*** Opening Records to process ***

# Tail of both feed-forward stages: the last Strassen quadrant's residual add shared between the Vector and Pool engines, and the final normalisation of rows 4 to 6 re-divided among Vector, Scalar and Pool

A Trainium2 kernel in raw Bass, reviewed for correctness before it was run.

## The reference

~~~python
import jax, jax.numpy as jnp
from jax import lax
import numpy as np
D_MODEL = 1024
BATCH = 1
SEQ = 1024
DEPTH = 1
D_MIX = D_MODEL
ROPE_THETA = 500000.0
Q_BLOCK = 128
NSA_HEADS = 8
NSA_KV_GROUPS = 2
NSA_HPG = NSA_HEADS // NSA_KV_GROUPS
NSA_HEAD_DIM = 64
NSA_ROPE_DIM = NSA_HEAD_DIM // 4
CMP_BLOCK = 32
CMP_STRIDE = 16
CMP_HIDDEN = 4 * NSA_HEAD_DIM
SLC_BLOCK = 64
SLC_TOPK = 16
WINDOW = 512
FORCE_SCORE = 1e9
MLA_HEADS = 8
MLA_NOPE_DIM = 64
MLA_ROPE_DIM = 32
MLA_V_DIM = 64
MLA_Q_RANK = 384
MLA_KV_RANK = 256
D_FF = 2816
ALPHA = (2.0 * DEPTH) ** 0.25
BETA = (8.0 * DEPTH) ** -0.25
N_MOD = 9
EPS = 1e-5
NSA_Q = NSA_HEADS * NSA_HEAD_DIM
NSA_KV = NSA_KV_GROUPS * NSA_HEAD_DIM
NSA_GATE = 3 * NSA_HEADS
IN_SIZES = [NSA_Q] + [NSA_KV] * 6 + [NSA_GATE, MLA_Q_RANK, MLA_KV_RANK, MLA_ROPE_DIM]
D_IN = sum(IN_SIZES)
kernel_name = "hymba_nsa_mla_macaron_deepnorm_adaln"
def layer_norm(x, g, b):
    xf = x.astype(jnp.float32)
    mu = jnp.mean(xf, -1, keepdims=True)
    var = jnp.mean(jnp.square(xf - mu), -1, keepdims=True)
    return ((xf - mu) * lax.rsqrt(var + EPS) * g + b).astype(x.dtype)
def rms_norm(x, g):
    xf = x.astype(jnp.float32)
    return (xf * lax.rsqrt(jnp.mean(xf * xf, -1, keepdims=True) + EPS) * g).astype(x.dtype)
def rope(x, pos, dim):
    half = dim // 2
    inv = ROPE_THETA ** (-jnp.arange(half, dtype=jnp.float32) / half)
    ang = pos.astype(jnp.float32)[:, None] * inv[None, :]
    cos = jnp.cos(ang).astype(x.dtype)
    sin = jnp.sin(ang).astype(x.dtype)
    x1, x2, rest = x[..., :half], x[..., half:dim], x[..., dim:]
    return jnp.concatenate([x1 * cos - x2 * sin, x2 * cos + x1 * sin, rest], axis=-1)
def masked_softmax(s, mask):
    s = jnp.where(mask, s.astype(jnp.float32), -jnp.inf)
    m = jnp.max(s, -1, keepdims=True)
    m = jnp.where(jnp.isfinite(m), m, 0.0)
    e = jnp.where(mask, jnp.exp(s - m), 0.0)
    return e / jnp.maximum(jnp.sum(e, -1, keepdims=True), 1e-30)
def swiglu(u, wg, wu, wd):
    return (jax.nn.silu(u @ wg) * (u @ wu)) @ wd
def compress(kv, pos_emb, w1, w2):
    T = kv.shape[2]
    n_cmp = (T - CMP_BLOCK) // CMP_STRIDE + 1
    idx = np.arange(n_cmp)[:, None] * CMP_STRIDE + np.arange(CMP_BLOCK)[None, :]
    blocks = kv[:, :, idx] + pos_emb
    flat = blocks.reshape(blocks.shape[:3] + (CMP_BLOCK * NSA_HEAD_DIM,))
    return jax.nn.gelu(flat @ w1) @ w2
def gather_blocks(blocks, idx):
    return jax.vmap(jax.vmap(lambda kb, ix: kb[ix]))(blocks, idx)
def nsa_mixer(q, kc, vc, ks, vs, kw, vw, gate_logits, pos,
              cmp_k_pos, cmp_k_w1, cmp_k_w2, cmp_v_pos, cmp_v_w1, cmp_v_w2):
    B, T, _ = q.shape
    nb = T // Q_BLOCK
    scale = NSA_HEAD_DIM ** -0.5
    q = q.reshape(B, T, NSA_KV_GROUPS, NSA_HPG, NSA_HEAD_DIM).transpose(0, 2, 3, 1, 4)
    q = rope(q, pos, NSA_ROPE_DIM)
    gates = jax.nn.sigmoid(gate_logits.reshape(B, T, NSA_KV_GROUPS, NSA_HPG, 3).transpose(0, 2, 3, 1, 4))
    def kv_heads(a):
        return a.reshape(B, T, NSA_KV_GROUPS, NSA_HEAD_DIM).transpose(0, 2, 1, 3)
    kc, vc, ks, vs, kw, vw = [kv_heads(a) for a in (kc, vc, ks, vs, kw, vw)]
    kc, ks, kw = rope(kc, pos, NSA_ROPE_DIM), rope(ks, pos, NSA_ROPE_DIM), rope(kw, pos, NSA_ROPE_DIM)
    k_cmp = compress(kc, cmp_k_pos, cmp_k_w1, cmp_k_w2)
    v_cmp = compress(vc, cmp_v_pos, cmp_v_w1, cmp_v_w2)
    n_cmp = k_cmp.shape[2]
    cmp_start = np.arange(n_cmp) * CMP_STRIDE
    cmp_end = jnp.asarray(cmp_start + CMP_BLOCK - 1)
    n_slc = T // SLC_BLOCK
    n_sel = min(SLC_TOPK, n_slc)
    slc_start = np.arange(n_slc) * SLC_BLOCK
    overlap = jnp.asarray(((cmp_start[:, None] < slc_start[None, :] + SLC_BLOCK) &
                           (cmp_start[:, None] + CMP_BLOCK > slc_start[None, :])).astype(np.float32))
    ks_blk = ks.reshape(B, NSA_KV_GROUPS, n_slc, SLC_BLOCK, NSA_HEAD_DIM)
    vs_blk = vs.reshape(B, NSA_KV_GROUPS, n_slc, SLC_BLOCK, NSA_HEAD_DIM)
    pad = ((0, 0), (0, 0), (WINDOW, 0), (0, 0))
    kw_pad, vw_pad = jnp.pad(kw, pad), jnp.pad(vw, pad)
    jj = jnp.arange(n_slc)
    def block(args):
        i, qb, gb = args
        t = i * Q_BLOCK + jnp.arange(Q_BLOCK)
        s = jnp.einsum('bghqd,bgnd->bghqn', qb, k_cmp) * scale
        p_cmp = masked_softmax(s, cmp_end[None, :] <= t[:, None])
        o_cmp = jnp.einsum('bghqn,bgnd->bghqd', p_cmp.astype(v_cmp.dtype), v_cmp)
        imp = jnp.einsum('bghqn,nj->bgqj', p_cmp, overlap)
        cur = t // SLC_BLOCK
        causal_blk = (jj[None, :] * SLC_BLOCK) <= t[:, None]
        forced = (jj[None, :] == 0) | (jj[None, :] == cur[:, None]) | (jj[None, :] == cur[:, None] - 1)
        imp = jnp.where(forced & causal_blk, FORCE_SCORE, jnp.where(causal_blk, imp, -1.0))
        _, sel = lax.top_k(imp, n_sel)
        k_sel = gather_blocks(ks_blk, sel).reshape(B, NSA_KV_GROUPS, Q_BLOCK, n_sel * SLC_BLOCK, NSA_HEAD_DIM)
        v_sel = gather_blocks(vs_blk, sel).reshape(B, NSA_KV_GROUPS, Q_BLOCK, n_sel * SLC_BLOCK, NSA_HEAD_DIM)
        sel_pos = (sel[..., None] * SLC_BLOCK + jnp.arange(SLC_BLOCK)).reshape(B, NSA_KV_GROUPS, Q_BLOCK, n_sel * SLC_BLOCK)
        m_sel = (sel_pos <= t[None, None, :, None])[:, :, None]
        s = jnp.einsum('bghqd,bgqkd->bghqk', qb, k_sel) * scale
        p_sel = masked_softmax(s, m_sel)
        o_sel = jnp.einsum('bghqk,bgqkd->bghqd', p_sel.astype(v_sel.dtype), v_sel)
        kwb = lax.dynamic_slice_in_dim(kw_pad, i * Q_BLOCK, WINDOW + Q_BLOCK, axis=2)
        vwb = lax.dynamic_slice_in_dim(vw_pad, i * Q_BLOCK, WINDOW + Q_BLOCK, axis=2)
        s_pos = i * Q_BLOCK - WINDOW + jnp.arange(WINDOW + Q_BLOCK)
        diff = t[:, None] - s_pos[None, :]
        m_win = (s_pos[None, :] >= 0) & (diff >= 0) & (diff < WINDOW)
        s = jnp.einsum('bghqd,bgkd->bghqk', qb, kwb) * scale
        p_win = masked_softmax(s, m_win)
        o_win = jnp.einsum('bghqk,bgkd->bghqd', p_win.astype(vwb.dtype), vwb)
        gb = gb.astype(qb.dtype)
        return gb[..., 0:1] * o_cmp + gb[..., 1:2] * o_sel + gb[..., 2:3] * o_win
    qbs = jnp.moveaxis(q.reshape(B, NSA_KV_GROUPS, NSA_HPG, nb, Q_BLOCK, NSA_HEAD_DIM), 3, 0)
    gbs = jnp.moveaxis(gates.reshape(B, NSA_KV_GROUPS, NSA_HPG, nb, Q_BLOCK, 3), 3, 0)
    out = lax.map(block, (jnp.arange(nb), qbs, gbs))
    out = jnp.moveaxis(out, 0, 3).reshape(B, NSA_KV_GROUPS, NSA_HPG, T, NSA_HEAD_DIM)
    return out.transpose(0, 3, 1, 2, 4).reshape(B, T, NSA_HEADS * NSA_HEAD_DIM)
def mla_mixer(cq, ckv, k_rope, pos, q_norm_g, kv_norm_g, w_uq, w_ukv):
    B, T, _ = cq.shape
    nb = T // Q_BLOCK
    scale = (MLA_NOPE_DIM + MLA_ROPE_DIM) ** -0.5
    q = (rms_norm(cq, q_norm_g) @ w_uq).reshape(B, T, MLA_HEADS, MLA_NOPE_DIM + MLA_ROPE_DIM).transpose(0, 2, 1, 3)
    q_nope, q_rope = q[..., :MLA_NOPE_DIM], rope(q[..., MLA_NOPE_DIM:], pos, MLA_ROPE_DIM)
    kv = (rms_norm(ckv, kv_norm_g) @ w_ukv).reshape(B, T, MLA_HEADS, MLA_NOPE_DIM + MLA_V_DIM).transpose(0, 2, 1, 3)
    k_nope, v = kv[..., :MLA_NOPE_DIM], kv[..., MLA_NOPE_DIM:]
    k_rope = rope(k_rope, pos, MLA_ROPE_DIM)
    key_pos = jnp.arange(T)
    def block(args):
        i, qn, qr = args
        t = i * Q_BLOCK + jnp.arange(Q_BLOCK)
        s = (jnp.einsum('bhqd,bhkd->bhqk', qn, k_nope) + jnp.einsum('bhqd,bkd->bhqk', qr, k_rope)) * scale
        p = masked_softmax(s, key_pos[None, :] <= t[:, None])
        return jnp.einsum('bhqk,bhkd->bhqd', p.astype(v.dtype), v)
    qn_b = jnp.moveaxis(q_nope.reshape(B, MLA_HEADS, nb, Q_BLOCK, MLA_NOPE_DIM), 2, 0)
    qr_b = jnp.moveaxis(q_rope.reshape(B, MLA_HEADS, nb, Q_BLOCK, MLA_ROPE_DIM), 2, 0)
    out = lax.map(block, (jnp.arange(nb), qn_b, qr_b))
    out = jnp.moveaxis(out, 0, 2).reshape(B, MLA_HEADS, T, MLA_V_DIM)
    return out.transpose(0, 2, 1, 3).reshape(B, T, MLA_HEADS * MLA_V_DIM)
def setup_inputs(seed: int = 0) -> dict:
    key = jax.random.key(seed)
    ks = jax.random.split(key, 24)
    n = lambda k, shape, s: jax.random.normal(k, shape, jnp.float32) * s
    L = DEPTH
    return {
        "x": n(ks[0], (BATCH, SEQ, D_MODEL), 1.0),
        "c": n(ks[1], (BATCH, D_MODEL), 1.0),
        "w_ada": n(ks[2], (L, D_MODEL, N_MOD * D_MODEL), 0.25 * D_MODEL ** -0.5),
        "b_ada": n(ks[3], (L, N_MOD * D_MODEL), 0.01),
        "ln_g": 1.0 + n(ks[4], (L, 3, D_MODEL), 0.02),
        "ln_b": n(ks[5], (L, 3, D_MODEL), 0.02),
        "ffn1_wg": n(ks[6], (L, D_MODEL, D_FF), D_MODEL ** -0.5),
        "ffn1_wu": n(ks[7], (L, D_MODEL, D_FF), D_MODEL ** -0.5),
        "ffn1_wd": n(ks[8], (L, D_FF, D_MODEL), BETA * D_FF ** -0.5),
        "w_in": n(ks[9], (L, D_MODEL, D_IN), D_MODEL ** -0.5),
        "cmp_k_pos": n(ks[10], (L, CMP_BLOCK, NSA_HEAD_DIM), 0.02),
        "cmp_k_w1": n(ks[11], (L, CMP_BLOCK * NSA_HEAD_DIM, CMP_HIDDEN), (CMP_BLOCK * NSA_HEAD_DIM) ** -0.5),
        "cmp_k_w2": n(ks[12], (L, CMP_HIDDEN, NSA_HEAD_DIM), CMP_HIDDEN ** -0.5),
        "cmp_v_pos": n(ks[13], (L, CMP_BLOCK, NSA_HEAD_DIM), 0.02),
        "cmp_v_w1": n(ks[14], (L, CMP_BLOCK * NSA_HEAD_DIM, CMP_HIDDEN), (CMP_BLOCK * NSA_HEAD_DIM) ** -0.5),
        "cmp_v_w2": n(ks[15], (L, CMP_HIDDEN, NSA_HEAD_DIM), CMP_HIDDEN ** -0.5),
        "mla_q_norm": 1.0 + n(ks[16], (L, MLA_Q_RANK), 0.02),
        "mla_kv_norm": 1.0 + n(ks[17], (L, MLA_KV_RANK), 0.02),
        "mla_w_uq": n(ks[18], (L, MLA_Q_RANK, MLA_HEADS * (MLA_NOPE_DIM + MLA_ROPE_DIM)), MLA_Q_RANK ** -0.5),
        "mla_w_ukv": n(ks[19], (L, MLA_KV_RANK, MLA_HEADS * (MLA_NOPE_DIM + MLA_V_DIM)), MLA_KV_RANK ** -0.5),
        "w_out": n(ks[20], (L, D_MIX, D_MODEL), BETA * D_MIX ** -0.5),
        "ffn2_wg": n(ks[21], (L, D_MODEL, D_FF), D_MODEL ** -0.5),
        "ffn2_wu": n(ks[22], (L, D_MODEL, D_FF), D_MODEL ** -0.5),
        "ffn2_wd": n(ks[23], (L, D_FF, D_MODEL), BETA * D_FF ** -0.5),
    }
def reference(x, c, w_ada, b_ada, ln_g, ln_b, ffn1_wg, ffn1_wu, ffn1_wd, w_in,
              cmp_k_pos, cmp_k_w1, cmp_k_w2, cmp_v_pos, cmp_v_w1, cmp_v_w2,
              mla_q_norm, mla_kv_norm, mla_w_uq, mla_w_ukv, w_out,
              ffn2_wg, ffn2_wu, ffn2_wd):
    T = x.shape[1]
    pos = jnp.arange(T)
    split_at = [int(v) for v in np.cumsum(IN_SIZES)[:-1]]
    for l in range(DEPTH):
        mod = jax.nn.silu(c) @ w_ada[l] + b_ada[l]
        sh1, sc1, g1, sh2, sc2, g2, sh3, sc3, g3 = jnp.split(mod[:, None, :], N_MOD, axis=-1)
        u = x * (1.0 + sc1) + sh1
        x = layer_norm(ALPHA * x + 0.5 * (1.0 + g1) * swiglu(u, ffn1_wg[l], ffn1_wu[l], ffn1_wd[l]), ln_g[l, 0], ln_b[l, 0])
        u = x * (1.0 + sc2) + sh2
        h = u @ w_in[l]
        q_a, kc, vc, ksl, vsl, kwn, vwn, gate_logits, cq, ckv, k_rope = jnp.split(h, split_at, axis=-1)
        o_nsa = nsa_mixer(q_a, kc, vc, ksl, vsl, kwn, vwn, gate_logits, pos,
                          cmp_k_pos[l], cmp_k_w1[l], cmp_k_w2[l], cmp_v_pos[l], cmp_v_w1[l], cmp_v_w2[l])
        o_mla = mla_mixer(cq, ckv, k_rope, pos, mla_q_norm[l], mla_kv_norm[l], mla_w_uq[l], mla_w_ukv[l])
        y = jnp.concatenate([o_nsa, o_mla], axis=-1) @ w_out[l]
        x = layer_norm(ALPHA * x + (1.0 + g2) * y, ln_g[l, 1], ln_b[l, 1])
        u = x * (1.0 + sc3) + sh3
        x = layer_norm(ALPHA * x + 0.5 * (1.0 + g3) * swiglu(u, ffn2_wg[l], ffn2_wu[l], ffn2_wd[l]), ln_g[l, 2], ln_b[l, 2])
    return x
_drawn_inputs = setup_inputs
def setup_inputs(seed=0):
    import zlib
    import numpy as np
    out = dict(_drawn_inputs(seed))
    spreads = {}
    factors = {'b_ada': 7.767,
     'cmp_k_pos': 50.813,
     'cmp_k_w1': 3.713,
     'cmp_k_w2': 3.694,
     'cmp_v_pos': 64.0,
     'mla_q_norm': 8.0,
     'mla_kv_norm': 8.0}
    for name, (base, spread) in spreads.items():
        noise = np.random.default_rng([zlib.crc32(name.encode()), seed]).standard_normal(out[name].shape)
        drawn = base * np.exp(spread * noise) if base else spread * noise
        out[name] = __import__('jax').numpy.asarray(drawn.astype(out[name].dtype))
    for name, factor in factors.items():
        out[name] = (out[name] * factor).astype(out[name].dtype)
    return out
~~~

*** Closing Records to process ***

◆ Activity:
Return exactly the lines that run from the top of the listing above to the line containing "CMP_HIDDEN = 4 * NSA_HEAD_DIM", please, keeping both end lines and leaving out everything else.

◆ Exercise response:
# Tail of both feed-forward stages: the last Strassen quadrant's residual add shared between the Vector and Pool engines, and the final normalisation of rows 4 to 6 re-divided among Vector, Scalar and Pool

A Trainium2 kernel in raw Bass, reviewed for correctness before it was run.

## The reference

~~~python
import jax, jax.numpy as jnp
from jax import lax
import numpy as np
D_MODEL = 1024
BATCH = 1
SEQ = 1024
DEPTH = 1
D_MIX = D_MODEL
ROPE_THETA = 500000.0
Q_BLOCK = 128
NSA_HEADS = 8
NSA_KV_GROUPS = 2
NSA_HPG = NSA_HEADS // NSA_KV_GROUPS
NSA_HEAD_DIM = 64
NSA_ROPE_DIM = NSA_HEAD_DIM // 4
CMP_BLOCK = 32
CMP_STRIDE = 16
CMP_HIDDEN = 4 * NSA_HEAD_DIM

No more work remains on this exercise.